▼

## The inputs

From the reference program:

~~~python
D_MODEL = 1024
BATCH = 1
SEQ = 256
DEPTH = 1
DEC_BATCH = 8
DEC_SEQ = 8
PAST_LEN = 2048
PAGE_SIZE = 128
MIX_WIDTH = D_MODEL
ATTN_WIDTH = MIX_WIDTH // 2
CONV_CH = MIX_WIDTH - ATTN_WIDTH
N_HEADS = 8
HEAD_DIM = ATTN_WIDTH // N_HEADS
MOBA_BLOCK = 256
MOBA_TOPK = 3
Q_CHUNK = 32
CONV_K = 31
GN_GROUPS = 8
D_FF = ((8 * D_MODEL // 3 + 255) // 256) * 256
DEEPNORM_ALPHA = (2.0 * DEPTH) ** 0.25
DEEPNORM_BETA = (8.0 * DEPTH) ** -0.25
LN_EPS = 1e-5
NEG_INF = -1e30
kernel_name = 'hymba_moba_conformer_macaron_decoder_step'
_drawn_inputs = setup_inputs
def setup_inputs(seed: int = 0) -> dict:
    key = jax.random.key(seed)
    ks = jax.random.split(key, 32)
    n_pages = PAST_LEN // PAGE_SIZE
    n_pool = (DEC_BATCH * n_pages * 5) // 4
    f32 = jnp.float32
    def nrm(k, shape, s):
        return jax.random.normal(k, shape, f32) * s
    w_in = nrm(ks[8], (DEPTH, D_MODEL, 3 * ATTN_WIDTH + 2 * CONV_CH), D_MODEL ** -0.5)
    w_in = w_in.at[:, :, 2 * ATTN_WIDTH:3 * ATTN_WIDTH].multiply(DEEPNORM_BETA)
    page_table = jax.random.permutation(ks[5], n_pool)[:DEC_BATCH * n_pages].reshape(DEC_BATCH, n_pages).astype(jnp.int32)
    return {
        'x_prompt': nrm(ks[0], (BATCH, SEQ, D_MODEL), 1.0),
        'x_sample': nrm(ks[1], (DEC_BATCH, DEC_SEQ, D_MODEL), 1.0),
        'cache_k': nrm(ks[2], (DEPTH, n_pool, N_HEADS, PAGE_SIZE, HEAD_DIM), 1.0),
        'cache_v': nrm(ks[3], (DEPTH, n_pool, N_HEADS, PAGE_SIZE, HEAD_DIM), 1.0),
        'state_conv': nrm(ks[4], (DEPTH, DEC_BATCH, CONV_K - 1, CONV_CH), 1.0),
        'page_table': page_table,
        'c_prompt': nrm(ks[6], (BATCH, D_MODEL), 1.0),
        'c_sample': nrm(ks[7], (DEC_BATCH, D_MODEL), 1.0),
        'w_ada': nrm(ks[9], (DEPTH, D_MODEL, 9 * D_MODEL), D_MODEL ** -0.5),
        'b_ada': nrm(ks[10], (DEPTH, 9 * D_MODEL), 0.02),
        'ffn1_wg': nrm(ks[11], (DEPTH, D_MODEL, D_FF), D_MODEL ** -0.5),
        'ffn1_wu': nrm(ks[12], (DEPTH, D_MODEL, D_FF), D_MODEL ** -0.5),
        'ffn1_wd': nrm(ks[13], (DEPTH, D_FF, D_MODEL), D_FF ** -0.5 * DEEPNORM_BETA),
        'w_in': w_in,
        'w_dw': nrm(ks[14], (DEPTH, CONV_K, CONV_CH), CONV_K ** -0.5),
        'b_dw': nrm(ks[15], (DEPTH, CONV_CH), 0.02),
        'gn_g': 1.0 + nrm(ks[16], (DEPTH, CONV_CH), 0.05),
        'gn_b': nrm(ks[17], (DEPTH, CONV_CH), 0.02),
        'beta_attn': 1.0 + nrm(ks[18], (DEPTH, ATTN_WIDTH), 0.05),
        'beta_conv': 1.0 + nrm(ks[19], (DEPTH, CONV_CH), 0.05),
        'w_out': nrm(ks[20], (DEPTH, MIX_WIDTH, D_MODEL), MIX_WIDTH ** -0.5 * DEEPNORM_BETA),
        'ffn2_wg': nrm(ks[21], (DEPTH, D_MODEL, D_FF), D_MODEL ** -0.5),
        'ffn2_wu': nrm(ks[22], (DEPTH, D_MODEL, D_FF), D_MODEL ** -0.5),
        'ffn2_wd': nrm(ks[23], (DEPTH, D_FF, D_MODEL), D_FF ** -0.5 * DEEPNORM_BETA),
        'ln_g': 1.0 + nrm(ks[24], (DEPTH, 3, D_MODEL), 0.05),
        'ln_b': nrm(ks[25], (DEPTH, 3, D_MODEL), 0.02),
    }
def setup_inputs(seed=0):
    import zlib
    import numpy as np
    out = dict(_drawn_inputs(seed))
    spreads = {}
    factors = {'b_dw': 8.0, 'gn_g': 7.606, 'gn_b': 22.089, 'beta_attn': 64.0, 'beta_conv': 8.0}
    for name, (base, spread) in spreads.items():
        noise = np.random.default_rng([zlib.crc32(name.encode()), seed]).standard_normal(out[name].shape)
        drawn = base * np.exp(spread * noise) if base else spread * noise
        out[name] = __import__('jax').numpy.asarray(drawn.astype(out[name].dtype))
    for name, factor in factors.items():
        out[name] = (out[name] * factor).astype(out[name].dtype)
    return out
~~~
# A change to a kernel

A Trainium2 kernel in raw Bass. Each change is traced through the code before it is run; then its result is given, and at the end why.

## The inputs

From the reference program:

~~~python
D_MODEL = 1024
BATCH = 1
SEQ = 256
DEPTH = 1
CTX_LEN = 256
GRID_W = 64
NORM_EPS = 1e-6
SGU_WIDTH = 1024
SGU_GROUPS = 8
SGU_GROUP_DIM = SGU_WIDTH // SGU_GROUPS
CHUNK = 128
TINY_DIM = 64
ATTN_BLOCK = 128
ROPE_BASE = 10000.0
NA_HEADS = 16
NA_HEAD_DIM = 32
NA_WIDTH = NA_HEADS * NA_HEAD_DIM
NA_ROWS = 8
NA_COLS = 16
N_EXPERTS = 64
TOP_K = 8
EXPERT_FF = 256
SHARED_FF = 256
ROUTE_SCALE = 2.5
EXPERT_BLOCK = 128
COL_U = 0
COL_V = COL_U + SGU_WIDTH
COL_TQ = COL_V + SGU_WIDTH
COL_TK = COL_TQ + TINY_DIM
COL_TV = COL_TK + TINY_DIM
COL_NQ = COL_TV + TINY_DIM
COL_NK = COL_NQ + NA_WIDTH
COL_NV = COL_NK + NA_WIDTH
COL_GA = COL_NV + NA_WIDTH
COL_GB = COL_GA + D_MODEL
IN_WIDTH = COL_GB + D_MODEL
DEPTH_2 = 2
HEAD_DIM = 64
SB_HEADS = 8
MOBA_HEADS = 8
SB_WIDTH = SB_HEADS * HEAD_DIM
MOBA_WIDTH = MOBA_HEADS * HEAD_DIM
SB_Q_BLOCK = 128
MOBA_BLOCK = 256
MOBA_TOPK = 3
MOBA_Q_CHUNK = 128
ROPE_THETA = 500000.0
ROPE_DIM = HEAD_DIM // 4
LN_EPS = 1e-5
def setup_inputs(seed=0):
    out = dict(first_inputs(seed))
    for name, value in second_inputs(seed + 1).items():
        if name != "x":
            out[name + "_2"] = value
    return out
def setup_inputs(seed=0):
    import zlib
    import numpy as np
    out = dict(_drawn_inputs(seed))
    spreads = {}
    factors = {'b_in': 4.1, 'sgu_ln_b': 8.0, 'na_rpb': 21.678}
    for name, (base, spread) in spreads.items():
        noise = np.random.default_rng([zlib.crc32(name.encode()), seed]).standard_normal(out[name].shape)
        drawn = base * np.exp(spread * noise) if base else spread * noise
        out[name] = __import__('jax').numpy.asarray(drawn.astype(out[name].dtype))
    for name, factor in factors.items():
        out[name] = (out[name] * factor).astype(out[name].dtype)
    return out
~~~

▲

> Action item: The entries listed above are to be output exactly. Leave none out.

> Response box:
## The inputs

From the reference program:

~~~python
D_MODEL = 1024
BATCH = 1
SEQ = 256
DEPTH = 1
DEC_BATCH = 8
DEC_SEQ = 8
PAST_LEN = 2048
PAGE_SIZE = 128
MIX_WIDTH = D_MODEL
ATTN_WIDTH = MIX_WIDTH // 2
CONV_CH = MIX_WIDTH - ATTN_WIDTH
N_HEADS = 8
HEAD_DIM = ATTN_WIDTH // N_HEADS
MOBA_BLOCK = 256
MOBA_TOPK = 3
Q_CHUNK = 32
CONV_K = 31
GN_GROUPS = 8
D_FF = ((8 * D_MODEL // 3 + 255) // 256) * 256
DEEPNORM_ALPHA = (2.0 * DEPTH) ** 0.25
DEEPNORM_BETA = (8.0 * DEPTH) ** -0.25
LN_EPS = 1e-5
NEG_INF = -1e30
kernel_name = 'hymba_moba_conformer_macaron_decoder_step'
_drawn_inputs = setup_inputs
def setup_inputs(seed: int = 0) -> dict:
    key = jax.random.key(seed)
    ks = jax.random.split(key, 32)
    n_pages = PAST_LEN // PAGE_SIZE
    n_pool = (DEC_BATCH * n_pages * 5) // 4
    f32 = jnp.float32
    def nrm(k, shape, s):
        return jax.random.normal(k, shape, f32) * s
    w_in = nrm(ks[8], (DEPTH, D_MODEL, 3 * ATTN_WIDTH + 2 * CONV_CH), D_MODEL ** -0.5)
    w_in = w_in.at[:, :, 2 * ATTN_WIDTH:3 * ATTN_WIDTH].multiply(DEEPNORM_BETA)
    page_table = jax.random.permutation(ks[5], n_pool)[:DEC_BATCH * n_pages].reshape(DEC_BATCH, n_pages).astype(jnp.int32)
    return {
        'x_prompt': nrm(ks[0], (BATCH, SEQ, D_MODEL), 1.0),
        'x_sample': nrm(ks[1], (DEC_BATCH, DEC_SEQ, D_MODEL), 1.0),
        'cache_k': nrm(ks[2], (DEPTH, n_pool, N_HEADS, PAGE_SIZE, HEAD_DIM), 1.0),
        'cache_v': nrm(ks[3], (DEPTH, n_pool, N_HEADS, PAGE_SIZE, HEAD_DIM), 1.0),
        'state_conv': nrm(ks[4], (DEPTH, DEC_BATCH, CONV_K - 1, CONV_CH), 1.0),
        'page_table': page_table,
        'c_prompt': nrm(ks[6], (BATCH, D_MODEL), 1.0),
        'c_sample': nrm(ks[7], (DEC_BATCH, D_MODEL), 1.0),
        'w_ada': nrm(ks[9], (DEPTH, D_MODEL, 9 * D_MODEL), D_MODEL ** -0.5),
        'b_ada': nrm(ks[10], (DEPTH, 9 * D_MODEL), 0.02),
        'ffn1_wg': nrm(ks[11], (DEPTH, D_MODEL, D_FF), D_MODEL ** -0.5),
        'ffn1_wu': nrm(ks[12], (DEPTH, D_MODEL, D_FF), D_MODEL ** -0.5),
        'ffn1_wd': nrm(ks[13], (DEPTH, D_FF, D_MODEL), D_FF ** -0.5 * DEEPNORM_BETA),
        'w_in': w_in,
        'w_dw': nrm(ks[14], (DEPTH, CONV_K, CONV_CH), CONV_K ** -0.5),
        'b_dw': nrm(ks[15], (DEPTH, CONV_CH), 0.02),
        'gn_g': 1.0 + nrm(ks[16], (DEPTH, CONV_CH), 0.05),
        'gn_b': nrm(ks[17], (DEPTH, CONV_CH), 0.02),
        'beta_attn': 1.0 + nrm(ks[18], (DEPTH, ATTN_WIDTH), 0.05),
        'beta_conv': 1.0 + nrm(ks[19], (DEPTH, CONV_CH), 0.05),
        'w_out': nrm(ks[20], (DEPTH, MIX_WIDTH, D_MODEL), MIX_WIDTH ** -0.5 * DEEPNORM_BETA),
        'ffn2_wg': nrm(ks[21], (DEPTH, D_MODEL, D_FF), D_MODEL ** -0.5),
        'ffn2_wu': nrm(ks[22], (DEPTH, D_MODEL, D_FF), D_MODEL ** -0.5),
        'ffn2_wd': nrm(ks[23], (DEPTH, D_FF, D_MODEL), D_FF ** -0.5 * DEEPNORM_BETA),
        'ln_g': 1.0 + nrm(ks[24], (DEPTH, 3, D_MODEL), 0.05),
        'ln_b': nrm(ks[25], (DEPTH, 3, D_MODEL), 0.02),
    }
def setup_inputs(seed=0):
    import zlib
    import numpy as np
    out = dict(_drawn_inputs(seed))
    spreads = {}
    factors = {'b_dw': 8.0, 'gn_g': 7.606, 'gn_b': 22.089, 'beta_attn': 64.0, 'beta_conv': 8.0}
    for name, (base, spread) in spreads.items():
        noise = np.random.default_rng([zlib.crc32(name.encode()), seed]).standard_normal(out[name].shape)
        drawn = base * np.exp(spread * noise) if base else spread * noise
        out[name] = __import__('jax').numpy.asarray(drawn.astype(out[name].dtype))
    for name, factor in factors.items():
        out[name] = (out[name] * factor).astype(out[name].dtype)
    return out
~~~
# A change to a kernel

A Trainium2 kernel in raw Bass. Each change is traced through the code before it is run; then its result is given, and at the end why.

## The inputs

From the reference program:

~~~python
D_MODEL = 1024
BATCH = 1
SEQ = 256
DEPTH = 1
CTX_LEN = 256
GRID_W = 64
NORM_EPS = 1e-6
SGU_WIDTH = 1024
SGU_GROUPS = 8
SGU_GROUP_DIM = SGU_WIDTH // SGU_GROUPS
CHUNK = 128
TINY_DIM = 64
ATTN_BLOCK = 128
ROPE_BASE = 10000.0
NA_HEADS = 16
NA_HEAD_DIM = 32
NA_WIDTH = NA_HEADS * NA_HEAD_DIM
NA_ROWS = 8
NA_COLS = 16
N_EXPERTS = 64
TOP_K = 8
EXPERT_FF = 256
SHARED_FF = 256
ROUTE_SCALE = 2.5
EXPERT_BLOCK = 128
COL_U = 0
COL_V = COL_U + SGU_WIDTH
COL_TQ = COL_V + SGU_WIDTH
COL_TK = COL_TQ + TINY_DIM
COL_TV = COL_TK + TINY_DIM
COL_NQ = COL_TV + TINY_DIM
COL_NK = COL_NQ + NA_WIDTH
COL_NV = COL_NK + NA_WIDTH
COL_GA = COL_NV + NA_WIDTH
COL_GB = COL_GA + D_MODEL
IN_WIDTH = COL_GB + D_MODEL
DEPTH_2 = 2
HEAD_DIM = 64
SB_HEADS = 8
MOBA_HEADS = 8
SB_WIDTH = SB_HEADS * HEAD_DIM
MOBA_WIDTH = MOBA_HEADS * HEAD_DIM
SB_Q_BLOCK = 128
MOBA_BLOCK = 256
MOBA_TOPK = 3
MOBA_Q_CHUNK = 128
ROPE_THETA = 500000.0
ROPE_DIM = HEAD_DIM // 4
LN_EPS = 1e-5
def setup_inputs(seed=0):
    out = dict(first_inputs(seed))
    for name, value in second_inputs(seed + 1).items():
        if name != "x":
            out[name + "_2"] = value
    return out
def setup_inputs(seed=0):
    import zlib
    import numpy as np
    out = dict(_drawn_inputs(seed))
    spreads = {}
    factors = {'b_in': 4.1, 'sgu_ln_b': 8.0, 'na_rpb': 21.678}
    for name, (base, spread) in spreads.items():
        noise = np.random.default_rng([zlib.crc32(name.encode()), seed]).standard_normal(out[name].shape)
        drawn = base * np.exp(spread * noise) if base else spread * noise
        out[name] = __import__('jax').numpy.asarray(drawn.astype(out[name].dtype))
    for name, factor in factors.items():
        out[name] = (out[name] * factor).astype(out[name].dtype)
    return out
~~~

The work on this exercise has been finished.